TASK DIRECTIONS:
Once the line with "rt_mx, rt_e, aff_ready" is found in the data, output it and each following line exactly, up to and including the line with "0, k == DC - 1)", and nothing before or after.

EXTRACTED ENTRIES:

- Opening Delimiter -

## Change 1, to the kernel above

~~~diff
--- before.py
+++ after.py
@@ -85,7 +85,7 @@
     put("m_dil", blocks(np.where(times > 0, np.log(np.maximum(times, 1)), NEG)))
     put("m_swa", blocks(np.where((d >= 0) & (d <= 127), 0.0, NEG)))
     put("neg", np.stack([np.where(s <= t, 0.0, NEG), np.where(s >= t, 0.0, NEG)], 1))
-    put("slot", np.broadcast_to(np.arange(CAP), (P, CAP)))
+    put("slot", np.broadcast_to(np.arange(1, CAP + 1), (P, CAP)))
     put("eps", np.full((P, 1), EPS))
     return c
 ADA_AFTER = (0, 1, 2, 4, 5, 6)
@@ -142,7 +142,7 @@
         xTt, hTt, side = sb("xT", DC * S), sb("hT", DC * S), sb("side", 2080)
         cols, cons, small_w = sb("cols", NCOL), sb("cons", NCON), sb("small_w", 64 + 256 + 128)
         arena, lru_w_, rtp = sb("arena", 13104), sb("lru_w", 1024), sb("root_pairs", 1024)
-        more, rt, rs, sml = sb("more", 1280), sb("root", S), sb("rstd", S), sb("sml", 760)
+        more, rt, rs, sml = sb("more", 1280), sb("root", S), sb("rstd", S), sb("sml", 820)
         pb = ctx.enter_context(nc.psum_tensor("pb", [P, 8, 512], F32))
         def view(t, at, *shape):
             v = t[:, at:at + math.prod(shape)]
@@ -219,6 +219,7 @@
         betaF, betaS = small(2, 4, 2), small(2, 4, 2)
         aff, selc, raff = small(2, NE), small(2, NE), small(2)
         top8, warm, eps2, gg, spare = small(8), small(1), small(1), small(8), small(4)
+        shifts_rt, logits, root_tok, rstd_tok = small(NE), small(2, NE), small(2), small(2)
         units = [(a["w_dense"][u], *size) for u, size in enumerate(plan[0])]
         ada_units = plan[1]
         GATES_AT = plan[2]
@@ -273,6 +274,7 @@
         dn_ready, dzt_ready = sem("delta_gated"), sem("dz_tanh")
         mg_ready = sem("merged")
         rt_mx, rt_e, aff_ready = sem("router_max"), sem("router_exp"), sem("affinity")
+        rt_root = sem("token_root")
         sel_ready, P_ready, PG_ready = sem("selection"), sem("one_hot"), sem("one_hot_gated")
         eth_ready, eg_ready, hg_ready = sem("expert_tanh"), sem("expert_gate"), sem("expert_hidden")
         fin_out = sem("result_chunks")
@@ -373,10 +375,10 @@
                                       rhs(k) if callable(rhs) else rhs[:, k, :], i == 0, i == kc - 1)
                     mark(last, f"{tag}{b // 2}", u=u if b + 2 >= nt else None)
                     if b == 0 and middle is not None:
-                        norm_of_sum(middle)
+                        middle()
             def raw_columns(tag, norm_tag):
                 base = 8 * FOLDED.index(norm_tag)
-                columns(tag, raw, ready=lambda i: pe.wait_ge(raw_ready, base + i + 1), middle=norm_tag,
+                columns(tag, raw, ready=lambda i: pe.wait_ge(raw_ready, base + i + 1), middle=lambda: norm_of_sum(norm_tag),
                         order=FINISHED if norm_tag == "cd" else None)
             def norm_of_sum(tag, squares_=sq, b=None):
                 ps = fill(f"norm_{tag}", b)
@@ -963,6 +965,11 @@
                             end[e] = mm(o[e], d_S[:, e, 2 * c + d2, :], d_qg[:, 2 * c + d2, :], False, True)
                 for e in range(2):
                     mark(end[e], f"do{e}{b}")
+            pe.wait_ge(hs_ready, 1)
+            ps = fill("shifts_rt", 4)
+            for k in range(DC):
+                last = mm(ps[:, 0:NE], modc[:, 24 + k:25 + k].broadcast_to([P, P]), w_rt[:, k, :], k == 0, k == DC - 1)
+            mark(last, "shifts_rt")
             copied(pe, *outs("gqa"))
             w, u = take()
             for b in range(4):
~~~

- Closing Delimiter -

PROBLEM SOLUTION:
         rt_mx, rt_e, aff_ready = sem("router_max"), sem("router_exp"), sem("affinity")
+        rt_root = sem("token_root")
         sel_ready, P_ready, PG_ready = sem("selection"), sem("one_hot"), sem("one_hot_gated")
         eth_ready, eg_ready, hg_ready = sem("expert_tanh"), sem("expert_gate"), sem("expert_hidden")
         fin_out = sem("result_chunks")
@@ -373,10 +375,10 @@
                                       rhs(k) if callable(rhs) else rhs[:, k, :], i == 0, i == kc - 1)
                     mark(last, f"{tag}{b // 2}", u=u if b + 2 >= nt else None)
                     if b == 0 and middle is not None:
-                        norm_of_sum(middle)
+                        middle()
             def raw_columns(tag, norm_tag):
                 base = 8 * FOLDED.index(norm_tag)
-                columns(tag, raw, ready=lambda i: pe.wait_ge(raw_ready, base + i + 1), middle=norm_tag,
+                columns(tag, raw, ready=lambda i: pe.wait_ge(raw_ready, base + i + 1), middle=lambda: norm_of_sum(norm_tag),
                         order=FINISHED if norm_tag == "cd" else None)
             def norm_of_sum(tag, squares_=sq, b=None):
                 ps = fill(f"norm_{tag}", b)
@@ -963,6 +965,11 @@
                             end[e] = mm(o[e], d_S[:, e, 2 * c + d2, :], d_qg[:, 2 * c + d2, :], False, True)
                 for e in range(2):
                     mark(end[e], f"do{e}{b}")
+            pe.wait_ge(hs_ready, 1)
+            ps = fill("shifts_rt", 4)
+            for k in range(DC):
+                last = mm(ps[:, 0:NE], modc[:, 24 + k:25 + k].broadcast_to([P, P]), w_rt[:, k, :], k == 0, k == DC - 1)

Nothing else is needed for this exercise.